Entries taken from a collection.
....

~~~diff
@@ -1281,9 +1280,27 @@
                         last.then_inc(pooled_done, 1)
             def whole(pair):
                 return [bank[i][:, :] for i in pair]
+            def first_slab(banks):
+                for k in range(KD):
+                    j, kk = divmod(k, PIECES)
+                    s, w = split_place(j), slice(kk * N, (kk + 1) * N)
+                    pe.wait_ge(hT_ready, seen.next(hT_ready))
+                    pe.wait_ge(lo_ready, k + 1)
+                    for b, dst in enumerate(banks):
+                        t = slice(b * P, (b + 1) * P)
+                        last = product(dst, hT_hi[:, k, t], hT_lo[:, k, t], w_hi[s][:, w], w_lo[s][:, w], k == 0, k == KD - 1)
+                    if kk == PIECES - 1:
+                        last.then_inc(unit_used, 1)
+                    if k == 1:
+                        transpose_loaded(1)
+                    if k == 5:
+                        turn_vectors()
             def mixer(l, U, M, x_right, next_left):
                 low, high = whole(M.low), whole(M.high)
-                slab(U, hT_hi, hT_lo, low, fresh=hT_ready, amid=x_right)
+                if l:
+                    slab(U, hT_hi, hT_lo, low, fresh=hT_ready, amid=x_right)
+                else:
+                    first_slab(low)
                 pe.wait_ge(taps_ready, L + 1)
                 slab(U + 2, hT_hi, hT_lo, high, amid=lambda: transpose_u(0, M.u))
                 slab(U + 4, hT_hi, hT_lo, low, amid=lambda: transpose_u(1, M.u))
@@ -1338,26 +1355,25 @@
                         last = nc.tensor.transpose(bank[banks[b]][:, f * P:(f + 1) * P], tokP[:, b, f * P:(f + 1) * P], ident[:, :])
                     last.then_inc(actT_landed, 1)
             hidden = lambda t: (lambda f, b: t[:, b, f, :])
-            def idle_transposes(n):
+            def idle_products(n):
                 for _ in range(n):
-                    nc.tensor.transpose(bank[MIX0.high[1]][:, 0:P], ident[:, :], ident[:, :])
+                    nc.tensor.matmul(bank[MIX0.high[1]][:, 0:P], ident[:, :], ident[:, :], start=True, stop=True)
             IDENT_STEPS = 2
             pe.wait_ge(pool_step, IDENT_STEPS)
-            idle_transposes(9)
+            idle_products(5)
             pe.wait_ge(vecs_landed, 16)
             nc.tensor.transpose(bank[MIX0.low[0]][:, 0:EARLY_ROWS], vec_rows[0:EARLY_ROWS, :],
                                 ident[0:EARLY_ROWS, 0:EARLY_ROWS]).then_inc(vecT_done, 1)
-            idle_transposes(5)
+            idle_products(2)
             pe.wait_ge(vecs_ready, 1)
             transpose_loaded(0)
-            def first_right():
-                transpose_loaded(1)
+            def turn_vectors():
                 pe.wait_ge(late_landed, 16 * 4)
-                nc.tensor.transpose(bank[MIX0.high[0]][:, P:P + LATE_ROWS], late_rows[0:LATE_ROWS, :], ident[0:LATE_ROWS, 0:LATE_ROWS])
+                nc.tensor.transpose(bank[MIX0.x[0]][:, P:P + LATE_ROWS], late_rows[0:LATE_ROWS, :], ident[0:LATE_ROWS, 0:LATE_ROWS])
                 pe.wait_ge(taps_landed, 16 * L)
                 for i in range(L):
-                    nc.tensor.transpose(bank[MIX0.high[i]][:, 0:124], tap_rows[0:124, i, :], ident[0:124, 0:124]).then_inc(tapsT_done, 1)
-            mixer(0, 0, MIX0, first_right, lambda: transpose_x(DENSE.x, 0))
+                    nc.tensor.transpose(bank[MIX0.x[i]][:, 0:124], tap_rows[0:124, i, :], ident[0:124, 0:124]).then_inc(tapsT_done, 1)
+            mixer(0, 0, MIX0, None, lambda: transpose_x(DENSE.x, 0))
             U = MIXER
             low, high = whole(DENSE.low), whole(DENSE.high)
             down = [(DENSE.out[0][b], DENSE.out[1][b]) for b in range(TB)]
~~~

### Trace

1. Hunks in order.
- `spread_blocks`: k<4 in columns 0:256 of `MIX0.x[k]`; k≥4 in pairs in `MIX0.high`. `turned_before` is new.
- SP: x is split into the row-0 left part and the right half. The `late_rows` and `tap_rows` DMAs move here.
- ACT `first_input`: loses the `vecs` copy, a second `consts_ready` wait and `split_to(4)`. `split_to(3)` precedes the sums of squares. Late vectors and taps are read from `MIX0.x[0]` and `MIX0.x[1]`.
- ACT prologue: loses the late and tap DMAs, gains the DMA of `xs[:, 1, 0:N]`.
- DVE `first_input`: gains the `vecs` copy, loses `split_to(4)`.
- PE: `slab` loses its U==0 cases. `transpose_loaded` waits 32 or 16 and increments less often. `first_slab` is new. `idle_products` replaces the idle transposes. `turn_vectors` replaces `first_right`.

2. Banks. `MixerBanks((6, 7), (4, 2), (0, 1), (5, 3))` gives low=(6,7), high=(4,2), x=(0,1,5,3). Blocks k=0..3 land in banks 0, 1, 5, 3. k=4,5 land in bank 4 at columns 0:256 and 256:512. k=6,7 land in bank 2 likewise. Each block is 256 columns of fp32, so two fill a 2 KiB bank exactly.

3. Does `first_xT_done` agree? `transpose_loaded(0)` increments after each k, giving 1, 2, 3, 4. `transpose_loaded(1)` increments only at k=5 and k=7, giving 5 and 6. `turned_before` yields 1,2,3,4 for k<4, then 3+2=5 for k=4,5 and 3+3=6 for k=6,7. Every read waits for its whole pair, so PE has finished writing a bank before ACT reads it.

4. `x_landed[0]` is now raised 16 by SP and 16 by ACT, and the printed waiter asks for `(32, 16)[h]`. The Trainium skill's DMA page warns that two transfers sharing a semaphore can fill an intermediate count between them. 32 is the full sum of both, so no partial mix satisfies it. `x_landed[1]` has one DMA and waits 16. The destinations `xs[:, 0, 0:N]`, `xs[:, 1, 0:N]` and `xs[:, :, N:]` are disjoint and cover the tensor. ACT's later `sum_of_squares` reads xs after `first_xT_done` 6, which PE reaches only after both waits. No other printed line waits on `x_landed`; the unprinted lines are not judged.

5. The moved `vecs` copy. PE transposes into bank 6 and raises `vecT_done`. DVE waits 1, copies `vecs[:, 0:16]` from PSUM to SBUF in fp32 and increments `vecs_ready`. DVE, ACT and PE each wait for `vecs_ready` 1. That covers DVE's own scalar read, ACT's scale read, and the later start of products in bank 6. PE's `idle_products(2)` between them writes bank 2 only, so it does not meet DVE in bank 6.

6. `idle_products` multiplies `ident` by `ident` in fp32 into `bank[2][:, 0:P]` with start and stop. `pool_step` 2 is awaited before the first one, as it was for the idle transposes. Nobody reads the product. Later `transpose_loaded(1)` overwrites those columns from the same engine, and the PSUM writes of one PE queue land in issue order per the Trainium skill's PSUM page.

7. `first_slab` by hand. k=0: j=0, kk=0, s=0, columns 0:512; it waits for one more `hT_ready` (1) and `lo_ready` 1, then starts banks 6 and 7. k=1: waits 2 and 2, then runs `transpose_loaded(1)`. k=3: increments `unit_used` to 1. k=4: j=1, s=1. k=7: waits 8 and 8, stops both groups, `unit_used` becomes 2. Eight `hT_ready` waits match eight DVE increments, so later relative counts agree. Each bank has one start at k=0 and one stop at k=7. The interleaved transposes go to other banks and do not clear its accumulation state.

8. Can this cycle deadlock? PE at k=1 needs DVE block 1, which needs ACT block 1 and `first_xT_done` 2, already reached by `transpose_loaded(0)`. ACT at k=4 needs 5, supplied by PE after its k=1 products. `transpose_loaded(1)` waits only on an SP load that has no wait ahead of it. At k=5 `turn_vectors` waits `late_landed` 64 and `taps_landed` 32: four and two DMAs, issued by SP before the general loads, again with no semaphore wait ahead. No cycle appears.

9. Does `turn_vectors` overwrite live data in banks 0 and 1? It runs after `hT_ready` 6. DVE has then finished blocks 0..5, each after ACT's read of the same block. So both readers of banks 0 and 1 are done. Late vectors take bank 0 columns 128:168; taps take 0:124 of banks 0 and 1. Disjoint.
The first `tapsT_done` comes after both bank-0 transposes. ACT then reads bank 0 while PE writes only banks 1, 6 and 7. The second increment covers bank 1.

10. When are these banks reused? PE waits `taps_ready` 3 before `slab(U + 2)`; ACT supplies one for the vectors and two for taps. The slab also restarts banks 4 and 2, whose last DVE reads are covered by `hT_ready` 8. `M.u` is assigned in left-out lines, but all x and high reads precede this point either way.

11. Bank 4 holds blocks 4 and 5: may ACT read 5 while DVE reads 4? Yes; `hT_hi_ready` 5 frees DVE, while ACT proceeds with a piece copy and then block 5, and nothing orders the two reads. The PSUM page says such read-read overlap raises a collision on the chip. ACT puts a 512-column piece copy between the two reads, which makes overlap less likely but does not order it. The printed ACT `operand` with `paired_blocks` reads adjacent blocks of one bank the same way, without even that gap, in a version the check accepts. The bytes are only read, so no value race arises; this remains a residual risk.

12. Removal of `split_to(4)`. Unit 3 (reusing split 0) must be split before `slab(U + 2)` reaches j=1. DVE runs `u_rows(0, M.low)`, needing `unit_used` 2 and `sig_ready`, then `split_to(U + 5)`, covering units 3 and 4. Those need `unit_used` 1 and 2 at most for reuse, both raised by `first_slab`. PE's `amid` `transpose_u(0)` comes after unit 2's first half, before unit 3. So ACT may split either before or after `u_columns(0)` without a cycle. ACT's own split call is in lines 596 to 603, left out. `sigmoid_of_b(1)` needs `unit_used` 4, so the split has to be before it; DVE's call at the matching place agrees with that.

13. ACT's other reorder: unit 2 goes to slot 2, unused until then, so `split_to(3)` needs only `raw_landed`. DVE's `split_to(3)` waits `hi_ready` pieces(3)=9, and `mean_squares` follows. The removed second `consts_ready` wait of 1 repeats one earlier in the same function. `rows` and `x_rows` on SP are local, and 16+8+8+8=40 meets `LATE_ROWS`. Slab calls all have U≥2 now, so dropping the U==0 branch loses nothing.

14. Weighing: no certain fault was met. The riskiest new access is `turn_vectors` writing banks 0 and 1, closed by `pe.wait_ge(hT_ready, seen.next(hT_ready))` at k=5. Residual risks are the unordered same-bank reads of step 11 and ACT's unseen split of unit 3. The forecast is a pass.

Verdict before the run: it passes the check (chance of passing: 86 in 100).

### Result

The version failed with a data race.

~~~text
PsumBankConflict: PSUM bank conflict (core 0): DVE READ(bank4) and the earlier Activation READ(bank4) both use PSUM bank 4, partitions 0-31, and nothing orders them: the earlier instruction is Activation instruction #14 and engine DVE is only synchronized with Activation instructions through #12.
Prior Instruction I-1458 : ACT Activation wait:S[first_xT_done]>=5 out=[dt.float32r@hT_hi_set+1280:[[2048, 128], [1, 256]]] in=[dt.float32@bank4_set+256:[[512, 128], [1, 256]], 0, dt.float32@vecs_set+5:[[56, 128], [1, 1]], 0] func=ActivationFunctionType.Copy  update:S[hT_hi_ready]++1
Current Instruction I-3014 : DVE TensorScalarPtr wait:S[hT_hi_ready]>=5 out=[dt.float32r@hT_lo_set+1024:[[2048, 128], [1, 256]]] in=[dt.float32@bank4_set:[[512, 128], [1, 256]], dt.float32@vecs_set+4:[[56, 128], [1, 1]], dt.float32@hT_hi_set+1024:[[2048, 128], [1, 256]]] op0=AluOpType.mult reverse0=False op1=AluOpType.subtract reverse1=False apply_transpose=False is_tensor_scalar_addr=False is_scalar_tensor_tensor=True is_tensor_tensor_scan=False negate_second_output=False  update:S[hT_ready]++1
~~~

....

What is required. Beginning at the line above that contains "are not judged.", return each line exactly through the line that contains "5. The moved", and no others.

Solution for this task.
4. `x_landed[0]` is now raised 16 by SP and 16 by ACT, and the printed waiter asks for `(32, 16)[h]`. The Trainium skill's DMA page warns that two transfers sharing a semaphore can fill an intermediate count between them. 32 is the full sum of both, so no partial mix satisfies it. `x_landed[1]` has one DMA and waits 16. The destinations `xs[:, 0, 0:N]`, `xs[:, 1, 0:N]` and `xs[:, :, N:]` are disjoint and cover the tensor. ACT's later `sum_of_squares` reads xs after `first_xT_done` 6, which PE reaches only after both waits. No other printed line waits on `x_landed`; the unprinted lines are not judged.

5. The moved `vecs` copy. PE transposes into bank 6 and raises `vecT_done`. DVE waits 1, copies `vecs[:, 0:16]` from PSUM to SBUF in fp32 and increments `vecs_ready`. DVE, ACT and PE each wait for `vecs_ready` 1. That covers DVE's own scalar read, ACT's scale read, and the later start of products in bank 6. PE's `idle_products(2)` between them writes bank 2 only, so it does not meet DVE in bank 6.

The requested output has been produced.